_Requirement_
Copy out each line below in which the string "change" appears.

── Provided records

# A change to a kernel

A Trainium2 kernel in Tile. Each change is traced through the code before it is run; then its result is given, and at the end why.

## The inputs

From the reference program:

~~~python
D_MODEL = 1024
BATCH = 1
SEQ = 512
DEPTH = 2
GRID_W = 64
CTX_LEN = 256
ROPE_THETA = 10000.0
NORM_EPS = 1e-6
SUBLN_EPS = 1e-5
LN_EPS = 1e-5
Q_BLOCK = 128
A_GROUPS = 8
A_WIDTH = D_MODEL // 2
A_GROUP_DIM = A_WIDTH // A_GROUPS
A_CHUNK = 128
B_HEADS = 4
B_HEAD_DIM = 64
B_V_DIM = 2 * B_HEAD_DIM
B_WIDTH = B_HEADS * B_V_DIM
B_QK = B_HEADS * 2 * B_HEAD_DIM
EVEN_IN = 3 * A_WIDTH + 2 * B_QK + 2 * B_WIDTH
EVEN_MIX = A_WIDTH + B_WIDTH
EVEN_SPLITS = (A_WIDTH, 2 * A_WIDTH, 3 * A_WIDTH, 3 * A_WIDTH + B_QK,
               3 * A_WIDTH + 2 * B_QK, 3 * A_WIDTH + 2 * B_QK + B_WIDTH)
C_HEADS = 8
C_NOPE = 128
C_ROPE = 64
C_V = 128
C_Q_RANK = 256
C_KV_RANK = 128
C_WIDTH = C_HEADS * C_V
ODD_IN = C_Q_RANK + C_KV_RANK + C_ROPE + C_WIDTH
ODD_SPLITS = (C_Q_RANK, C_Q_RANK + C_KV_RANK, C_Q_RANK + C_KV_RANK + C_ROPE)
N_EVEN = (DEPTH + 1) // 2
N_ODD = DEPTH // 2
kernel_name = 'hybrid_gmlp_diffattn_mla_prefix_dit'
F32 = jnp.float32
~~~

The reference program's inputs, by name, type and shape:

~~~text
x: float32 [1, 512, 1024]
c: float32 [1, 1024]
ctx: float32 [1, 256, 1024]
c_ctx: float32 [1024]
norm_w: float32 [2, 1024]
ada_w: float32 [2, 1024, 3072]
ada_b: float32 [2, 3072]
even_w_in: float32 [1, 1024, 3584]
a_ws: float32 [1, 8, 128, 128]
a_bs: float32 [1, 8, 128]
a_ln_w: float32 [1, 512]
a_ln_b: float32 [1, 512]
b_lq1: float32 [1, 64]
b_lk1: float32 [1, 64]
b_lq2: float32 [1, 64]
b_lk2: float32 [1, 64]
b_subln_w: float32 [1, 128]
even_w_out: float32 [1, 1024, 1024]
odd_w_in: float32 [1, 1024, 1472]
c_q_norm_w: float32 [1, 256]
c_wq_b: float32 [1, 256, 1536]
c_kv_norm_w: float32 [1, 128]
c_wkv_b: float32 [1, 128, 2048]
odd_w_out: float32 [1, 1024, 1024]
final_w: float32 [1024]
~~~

────

_Solution to this exercise_
# A change to a kernel
A Trainium2 kernel in Tile. Each change is traced through the code before it is run; then its result is given, and at the end why.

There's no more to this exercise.